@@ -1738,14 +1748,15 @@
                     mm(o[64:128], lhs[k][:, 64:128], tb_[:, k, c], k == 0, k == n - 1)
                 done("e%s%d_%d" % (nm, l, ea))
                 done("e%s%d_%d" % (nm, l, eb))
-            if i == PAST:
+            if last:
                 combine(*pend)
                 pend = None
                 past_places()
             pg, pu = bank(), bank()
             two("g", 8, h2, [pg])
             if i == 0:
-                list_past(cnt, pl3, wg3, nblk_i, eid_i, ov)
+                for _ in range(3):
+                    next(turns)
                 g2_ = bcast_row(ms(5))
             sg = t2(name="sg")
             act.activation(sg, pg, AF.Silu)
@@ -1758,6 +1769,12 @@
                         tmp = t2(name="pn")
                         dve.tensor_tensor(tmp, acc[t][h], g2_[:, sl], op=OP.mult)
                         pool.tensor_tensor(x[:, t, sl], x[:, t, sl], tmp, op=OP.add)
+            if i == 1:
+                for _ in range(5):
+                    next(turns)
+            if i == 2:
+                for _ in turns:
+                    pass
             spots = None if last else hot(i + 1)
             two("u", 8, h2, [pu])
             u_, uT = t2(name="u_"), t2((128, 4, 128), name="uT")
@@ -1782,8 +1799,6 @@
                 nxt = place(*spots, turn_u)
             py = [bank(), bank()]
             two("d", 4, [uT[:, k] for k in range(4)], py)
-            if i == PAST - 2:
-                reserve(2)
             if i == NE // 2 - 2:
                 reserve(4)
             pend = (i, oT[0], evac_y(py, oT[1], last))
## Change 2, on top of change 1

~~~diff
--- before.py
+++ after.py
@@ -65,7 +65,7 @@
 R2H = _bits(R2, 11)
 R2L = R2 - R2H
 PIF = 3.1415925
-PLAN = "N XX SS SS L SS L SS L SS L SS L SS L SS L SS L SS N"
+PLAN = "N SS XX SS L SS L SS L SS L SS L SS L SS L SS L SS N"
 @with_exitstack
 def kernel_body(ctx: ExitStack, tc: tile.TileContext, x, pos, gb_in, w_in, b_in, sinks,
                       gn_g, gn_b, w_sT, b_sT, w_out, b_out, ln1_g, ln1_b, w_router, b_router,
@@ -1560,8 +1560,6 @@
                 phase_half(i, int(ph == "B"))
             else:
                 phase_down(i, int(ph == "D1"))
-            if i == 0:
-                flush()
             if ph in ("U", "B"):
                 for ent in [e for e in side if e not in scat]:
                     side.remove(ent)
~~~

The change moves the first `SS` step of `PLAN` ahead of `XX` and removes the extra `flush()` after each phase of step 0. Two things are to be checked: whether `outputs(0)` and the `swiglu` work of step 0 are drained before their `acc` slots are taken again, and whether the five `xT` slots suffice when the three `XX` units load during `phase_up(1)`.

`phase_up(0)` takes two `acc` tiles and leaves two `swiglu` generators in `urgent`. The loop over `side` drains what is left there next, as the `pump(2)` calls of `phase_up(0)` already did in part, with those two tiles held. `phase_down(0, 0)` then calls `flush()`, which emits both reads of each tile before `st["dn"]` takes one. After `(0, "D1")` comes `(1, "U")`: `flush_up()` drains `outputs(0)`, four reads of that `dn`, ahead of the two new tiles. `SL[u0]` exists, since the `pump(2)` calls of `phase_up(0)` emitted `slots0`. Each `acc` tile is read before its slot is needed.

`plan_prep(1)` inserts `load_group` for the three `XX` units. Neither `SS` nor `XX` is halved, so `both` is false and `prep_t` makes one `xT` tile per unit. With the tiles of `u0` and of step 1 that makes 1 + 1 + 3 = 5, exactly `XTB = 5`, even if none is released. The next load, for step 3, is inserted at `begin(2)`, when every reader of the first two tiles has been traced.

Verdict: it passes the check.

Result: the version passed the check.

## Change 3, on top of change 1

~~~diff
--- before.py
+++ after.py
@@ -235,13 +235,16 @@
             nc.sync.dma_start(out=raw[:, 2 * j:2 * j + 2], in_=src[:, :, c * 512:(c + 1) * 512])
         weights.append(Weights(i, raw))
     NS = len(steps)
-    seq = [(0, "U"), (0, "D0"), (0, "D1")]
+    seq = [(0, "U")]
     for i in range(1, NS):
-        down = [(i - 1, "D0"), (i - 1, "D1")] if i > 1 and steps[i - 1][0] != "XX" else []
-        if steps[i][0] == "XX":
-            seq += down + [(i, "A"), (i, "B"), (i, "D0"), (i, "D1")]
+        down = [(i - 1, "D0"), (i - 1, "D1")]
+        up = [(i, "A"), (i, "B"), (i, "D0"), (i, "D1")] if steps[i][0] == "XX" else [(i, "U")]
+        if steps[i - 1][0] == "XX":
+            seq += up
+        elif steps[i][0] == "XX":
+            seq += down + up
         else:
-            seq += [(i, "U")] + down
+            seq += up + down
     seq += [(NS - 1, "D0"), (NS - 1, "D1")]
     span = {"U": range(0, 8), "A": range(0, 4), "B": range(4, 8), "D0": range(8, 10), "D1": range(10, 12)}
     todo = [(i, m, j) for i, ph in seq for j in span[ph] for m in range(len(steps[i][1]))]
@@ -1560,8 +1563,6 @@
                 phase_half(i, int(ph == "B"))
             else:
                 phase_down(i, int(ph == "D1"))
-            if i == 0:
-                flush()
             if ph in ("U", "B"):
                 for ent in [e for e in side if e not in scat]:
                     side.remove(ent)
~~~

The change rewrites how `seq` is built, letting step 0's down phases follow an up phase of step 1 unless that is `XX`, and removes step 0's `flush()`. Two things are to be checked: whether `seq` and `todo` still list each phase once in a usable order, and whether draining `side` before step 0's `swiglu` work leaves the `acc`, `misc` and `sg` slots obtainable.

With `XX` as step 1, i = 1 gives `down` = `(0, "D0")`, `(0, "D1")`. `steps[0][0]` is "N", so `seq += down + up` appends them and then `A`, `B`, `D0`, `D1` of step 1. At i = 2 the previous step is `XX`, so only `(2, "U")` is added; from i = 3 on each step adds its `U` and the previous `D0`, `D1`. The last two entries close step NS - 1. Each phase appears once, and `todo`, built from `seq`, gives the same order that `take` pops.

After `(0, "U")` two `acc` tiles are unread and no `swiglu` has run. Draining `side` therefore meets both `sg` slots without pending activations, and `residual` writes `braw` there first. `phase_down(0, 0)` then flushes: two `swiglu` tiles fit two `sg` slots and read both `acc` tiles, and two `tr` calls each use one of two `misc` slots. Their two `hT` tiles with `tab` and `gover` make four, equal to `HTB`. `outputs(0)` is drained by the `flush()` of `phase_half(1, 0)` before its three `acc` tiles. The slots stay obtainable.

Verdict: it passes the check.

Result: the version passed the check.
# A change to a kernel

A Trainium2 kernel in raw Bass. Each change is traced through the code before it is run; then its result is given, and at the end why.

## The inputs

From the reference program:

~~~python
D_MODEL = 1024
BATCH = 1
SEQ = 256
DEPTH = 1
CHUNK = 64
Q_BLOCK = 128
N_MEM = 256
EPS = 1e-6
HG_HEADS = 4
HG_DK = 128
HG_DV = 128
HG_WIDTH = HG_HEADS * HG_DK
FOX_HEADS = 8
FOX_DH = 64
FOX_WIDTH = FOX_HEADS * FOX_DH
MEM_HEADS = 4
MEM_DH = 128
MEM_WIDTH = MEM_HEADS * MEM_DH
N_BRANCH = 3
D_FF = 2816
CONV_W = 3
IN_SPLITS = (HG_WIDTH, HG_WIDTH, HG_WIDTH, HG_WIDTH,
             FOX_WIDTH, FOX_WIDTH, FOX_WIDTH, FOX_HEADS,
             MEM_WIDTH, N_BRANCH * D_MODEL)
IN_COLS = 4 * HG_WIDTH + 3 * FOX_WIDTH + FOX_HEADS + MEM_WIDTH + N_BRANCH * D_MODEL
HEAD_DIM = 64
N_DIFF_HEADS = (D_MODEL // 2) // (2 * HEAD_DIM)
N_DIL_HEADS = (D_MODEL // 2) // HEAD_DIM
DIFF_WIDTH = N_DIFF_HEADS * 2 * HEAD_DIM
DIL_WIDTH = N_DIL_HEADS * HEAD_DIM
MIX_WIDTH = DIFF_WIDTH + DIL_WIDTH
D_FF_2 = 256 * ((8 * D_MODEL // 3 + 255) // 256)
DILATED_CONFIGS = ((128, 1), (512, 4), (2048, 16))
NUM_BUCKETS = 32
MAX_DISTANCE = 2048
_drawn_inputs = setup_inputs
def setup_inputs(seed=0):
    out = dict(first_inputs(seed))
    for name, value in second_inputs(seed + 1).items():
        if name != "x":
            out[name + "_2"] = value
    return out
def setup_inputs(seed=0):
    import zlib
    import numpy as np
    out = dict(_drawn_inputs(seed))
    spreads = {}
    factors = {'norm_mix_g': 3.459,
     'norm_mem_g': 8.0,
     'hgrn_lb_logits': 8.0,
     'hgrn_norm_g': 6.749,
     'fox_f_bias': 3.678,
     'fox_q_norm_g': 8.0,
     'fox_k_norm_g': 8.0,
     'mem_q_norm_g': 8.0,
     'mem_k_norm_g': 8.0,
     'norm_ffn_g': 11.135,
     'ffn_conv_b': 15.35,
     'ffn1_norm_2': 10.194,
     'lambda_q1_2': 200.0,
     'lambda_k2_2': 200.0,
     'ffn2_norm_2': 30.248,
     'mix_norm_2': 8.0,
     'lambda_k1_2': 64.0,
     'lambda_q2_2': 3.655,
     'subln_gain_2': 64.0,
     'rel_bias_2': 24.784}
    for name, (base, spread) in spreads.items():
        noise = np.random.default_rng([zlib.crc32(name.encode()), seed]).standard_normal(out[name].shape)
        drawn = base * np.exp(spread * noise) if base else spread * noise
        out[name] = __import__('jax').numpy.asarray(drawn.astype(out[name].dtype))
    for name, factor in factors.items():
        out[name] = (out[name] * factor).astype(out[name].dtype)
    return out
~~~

• [ASSIGNMENT]:
Start at the line holding "MIX_WIDTH = DIFF_WIDTH + DIL_WIDTH" and retype each line through the end of the material above, both included.

• [EXPECTED ANSWER]:
MIX_WIDTH = DIFF_WIDTH + DIL_WIDTH
D_FF_2 = 256 * ((8 * D_MODEL // 3 + 255) // 256)
DILATED_CONFIGS = ((128, 1), (512, 4), (2048, 16))
NUM_BUCKETS = 32
MAX_DISTANCE = 2048
_drawn_inputs = setup_inputs
def setup_inputs(seed=0):
    out = dict(first_inputs(seed))
    for name, value in second_inputs(seed + 1).items():
        if name != "x":
            out[name + "_2"] = value
    return out
def setup_inputs(seed=0):
    import zlib
    import numpy as np
    out = dict(_drawn_inputs(seed))
    spreads = {}
    factors = {'norm_mix_g': 3.459,
     'norm_mem_g': 8.0,
     'hgrn_lb_logits': 8.0,
     'hgrn_norm_g': 6.749,
     'fox_f_bias': 3.678,
     'fox_q_norm_g': 8.0,
     'fox_k_norm_g': 8.0,
     'mem_q_norm_g': 8.0,
     'mem_k_norm_g': 8.0,
     'norm_ffn_g': 11.135,
     'ffn_conv_b': 15.35,
     'ffn1_norm_2': 10.194,
     'lambda_q1_2': 200.0,
     'lambda_k2_2': 200.0,
     'ffn2_norm_2': 30.248,
     'mix_norm_2': 8.0,
     'lambda_k1_2': 64.0,
     'lambda_q2_2': 3.655,
     'subln_gain_2': 64.0,
     'rel_bias_2': 24.784}
    for name, (base, spread) in spreads.items():
        noise = np.random.default_rng([zlib.crc32(name.encode()), seed]).standard_normal(out[name].shape)
        drawn = base * np.exp(spread * noise) if base else spread * noise
        out[name] = __import__('jax').numpy.asarray(drawn.astype(out[name].dtype))
    for name, factor in factors.items():
        out[name] = (out[name] * factor).astype(out[name].dtype)
    return out
~~~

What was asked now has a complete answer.